### Work item:
Transcribe the records word for word, beginning with the first line and ending with the line that contains "ROPE_THETA = 10000.0"; include nothing else.

### Dataset entries:
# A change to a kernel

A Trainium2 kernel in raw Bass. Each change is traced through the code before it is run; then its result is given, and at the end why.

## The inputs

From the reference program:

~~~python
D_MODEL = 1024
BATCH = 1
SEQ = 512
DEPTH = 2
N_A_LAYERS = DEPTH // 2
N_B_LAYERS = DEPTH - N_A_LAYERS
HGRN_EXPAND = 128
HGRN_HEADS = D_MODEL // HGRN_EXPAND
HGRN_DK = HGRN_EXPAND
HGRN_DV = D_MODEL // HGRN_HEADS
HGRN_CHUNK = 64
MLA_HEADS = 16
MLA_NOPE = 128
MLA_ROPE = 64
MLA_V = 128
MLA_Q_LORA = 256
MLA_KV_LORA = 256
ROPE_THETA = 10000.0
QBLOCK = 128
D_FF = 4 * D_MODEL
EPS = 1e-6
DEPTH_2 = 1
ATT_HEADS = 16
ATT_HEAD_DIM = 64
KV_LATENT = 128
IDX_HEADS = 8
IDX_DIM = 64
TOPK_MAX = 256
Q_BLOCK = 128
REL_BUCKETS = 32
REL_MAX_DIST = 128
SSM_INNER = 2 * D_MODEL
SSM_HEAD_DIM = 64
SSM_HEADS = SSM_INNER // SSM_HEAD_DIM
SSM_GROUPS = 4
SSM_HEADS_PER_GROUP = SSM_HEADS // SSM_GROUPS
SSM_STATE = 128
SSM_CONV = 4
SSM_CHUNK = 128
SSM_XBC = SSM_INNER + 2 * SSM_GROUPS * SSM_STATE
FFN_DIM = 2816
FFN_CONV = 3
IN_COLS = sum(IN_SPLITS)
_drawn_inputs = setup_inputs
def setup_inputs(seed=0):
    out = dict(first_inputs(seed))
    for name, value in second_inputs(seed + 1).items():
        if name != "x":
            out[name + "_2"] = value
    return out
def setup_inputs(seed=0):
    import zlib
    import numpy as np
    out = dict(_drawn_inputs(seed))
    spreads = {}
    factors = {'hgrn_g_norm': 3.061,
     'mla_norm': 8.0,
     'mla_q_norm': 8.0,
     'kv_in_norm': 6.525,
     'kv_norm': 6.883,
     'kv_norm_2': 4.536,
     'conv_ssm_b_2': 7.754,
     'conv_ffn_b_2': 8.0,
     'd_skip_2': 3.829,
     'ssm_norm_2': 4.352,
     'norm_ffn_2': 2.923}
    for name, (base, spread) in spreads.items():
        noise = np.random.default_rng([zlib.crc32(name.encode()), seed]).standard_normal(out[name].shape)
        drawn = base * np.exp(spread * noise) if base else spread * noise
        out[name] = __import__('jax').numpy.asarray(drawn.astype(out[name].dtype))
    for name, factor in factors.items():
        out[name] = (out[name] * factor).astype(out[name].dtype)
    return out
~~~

### Exercise response:
# A change to a kernel

A Trainium2 kernel in raw Bass. Each change is traced through the code before it is run; then its result is given, and at the end why.

## The inputs

From the reference program:

~~~python
D_MODEL = 1024
BATCH = 1
SEQ = 512
DEPTH = 2
N_A_LAYERS = DEPTH // 2
N_B_LAYERS = DEPTH - N_A_LAYERS
HGRN_EXPAND = 128
HGRN_HEADS = D_MODEL // HGRN_EXPAND
HGRN_DK = HGRN_EXPAND
HGRN_DV = D_MODEL // HGRN_HEADS
HGRN_CHUNK = 64
MLA_HEADS = 16
MLA_NOPE = 128
MLA_ROPE = 64
MLA_V = 128
MLA_Q_LORA = 256
MLA_KV_LORA = 256
ROPE_THETA = 10000.0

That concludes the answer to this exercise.